EXERCISE: The records follow. Print, word for word, the first line through the "LEADING = 6" line.

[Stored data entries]
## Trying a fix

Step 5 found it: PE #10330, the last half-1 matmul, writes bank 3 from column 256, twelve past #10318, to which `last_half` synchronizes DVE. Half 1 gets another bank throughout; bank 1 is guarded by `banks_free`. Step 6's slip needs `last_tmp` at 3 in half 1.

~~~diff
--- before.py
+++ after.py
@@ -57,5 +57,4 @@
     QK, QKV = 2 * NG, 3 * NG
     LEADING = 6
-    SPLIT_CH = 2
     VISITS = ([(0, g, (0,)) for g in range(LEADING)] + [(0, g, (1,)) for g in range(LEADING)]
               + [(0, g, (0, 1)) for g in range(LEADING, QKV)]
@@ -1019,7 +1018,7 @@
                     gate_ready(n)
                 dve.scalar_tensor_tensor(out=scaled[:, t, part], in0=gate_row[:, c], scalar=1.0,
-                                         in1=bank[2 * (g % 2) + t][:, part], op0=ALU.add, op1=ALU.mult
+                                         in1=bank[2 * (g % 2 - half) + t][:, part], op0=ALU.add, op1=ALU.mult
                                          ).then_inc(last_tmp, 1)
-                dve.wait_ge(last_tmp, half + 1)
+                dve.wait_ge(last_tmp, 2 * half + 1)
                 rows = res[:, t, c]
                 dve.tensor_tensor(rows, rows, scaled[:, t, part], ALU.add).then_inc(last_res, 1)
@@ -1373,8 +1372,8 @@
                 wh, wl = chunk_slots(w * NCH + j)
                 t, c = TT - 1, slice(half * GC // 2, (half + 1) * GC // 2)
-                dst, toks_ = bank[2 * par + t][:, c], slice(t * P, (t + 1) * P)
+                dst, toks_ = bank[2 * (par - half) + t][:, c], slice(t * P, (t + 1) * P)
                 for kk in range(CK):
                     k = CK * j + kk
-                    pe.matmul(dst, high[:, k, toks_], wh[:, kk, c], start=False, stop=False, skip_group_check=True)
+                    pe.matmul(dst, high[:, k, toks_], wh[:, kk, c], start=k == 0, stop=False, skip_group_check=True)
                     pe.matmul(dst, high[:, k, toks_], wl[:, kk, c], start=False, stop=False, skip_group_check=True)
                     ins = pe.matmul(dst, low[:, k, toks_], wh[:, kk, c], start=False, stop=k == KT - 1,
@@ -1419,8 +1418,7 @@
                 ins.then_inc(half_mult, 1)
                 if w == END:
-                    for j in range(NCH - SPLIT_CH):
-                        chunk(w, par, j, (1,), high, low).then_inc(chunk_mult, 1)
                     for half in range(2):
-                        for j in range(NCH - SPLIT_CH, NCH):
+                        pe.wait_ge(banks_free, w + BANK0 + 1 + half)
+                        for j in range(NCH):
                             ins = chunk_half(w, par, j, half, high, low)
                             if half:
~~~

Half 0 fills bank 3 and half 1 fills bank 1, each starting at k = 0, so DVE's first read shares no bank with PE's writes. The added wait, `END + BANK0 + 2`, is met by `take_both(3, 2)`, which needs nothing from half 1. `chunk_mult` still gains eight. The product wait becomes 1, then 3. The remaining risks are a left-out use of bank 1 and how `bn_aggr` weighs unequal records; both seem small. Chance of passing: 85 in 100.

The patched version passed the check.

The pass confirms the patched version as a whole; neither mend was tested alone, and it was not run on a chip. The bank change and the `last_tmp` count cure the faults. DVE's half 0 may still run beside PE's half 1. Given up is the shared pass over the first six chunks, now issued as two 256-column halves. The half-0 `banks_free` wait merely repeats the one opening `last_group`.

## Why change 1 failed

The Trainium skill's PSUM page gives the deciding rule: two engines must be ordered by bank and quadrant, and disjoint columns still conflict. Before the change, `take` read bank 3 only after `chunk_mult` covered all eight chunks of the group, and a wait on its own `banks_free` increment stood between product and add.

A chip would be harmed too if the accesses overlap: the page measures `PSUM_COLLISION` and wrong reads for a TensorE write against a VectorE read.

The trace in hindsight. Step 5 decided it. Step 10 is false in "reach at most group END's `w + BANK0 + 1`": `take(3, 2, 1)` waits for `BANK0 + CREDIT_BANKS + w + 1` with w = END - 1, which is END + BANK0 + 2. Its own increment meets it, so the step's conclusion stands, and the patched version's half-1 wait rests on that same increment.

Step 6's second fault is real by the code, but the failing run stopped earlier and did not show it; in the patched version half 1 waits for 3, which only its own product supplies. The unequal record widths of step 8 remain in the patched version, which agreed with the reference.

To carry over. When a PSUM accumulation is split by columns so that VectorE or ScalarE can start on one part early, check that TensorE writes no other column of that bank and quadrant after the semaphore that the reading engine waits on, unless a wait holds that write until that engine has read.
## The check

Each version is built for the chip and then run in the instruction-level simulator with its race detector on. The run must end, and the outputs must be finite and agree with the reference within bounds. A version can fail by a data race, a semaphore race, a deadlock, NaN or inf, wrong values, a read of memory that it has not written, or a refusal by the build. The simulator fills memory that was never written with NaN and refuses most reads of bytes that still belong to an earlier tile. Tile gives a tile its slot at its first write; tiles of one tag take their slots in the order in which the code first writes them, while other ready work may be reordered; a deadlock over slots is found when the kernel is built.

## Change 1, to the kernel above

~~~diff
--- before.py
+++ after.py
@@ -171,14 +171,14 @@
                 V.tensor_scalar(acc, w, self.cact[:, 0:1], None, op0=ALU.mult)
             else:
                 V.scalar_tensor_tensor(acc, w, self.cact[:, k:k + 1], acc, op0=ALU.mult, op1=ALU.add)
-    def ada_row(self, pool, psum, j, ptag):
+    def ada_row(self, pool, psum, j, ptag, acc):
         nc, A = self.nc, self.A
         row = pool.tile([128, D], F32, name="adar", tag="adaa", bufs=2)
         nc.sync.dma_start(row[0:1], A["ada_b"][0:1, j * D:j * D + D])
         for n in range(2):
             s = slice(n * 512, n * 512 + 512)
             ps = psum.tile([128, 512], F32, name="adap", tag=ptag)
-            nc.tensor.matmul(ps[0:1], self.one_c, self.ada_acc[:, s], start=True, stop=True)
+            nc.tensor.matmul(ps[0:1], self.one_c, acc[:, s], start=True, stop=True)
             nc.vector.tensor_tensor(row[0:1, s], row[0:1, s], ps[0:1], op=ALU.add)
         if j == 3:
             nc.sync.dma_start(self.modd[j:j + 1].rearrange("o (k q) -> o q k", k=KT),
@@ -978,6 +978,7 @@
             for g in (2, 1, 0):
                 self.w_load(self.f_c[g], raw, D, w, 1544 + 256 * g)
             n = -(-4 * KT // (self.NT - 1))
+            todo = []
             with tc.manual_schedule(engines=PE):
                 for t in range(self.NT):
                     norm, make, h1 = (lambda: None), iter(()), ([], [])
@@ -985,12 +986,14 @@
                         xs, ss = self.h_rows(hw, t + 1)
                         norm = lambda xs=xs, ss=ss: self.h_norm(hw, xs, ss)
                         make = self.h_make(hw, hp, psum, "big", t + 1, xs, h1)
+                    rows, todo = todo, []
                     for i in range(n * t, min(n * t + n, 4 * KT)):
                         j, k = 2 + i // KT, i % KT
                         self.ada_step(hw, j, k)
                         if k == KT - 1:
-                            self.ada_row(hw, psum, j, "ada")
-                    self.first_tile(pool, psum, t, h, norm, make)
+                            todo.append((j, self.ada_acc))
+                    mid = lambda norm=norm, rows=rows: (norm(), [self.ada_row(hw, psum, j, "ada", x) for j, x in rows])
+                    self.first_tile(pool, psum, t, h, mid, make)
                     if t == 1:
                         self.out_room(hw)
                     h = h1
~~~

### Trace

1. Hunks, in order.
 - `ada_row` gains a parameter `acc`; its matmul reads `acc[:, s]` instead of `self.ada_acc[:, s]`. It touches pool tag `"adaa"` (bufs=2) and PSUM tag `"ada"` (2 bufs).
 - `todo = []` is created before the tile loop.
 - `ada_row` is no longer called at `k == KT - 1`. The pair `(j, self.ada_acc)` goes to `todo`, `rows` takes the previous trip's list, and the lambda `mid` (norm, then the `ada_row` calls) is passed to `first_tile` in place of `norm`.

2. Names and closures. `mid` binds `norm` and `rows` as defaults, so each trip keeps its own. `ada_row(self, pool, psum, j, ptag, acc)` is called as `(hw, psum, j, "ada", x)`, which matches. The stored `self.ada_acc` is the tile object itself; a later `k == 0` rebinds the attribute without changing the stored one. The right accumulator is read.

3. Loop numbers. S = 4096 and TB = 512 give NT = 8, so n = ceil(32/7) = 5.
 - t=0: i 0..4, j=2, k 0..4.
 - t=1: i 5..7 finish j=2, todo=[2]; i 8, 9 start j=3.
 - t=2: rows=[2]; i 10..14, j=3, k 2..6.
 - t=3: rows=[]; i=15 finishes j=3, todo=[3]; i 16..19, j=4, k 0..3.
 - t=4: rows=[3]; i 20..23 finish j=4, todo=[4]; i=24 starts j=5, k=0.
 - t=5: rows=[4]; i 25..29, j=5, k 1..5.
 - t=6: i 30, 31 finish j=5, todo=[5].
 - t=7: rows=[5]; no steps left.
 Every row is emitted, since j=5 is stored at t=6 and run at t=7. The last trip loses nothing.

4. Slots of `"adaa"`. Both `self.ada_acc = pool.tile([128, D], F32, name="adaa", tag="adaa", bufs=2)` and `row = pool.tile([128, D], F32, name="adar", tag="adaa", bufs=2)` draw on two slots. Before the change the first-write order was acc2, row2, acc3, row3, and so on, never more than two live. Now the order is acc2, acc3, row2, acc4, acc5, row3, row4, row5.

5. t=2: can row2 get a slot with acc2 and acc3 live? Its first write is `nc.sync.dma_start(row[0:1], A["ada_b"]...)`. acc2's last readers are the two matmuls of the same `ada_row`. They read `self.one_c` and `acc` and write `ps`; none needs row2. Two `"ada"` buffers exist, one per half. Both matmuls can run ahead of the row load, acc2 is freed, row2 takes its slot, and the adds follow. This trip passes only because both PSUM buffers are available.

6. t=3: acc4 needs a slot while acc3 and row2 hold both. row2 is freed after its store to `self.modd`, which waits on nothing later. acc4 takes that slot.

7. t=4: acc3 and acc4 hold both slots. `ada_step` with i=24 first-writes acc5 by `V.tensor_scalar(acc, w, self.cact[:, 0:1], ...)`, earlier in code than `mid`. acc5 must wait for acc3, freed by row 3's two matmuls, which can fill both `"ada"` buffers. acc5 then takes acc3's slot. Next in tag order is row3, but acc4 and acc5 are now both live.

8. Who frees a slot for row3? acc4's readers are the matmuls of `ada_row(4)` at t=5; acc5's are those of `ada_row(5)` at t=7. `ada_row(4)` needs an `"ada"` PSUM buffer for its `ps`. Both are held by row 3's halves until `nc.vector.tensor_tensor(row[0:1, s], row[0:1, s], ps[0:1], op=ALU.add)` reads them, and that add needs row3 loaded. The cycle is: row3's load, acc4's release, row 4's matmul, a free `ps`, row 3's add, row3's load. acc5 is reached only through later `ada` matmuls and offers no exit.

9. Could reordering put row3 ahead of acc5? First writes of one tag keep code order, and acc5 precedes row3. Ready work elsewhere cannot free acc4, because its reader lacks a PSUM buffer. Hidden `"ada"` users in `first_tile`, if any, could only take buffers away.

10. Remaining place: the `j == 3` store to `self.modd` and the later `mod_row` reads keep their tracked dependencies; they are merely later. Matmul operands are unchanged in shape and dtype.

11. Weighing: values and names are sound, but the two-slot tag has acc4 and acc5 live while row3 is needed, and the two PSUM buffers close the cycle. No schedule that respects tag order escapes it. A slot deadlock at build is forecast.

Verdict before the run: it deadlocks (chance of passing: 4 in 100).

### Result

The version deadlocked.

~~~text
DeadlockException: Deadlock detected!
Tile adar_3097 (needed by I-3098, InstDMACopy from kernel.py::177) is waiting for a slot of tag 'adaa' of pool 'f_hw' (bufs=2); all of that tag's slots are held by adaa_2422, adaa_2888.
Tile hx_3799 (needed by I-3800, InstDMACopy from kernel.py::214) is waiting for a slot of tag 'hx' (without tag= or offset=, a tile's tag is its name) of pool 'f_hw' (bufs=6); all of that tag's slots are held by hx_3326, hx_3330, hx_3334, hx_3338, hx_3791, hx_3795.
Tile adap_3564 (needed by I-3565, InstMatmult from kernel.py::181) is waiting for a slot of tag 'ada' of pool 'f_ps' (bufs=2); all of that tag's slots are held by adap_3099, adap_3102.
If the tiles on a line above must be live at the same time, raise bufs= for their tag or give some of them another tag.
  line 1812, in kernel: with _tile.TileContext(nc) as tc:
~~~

EXERCISE RESULT:
## Trying a fix

Step 5 found it: PE #10330, the last half-1 matmul, writes bank 3 from column 256, twelve past #10318, to which `last_half` synchronizes DVE. Half 1 gets another bank throughout; bank 1 is guarded by `banks_free`. Step 6's slip needs `last_tmp` at 3 in half 1.

~~~diff
--- before.py
+++ after.py
@@ -57,5 +57,4 @@
     QK, QKV = 2 * NG, 3 * NG
     LEADING = 6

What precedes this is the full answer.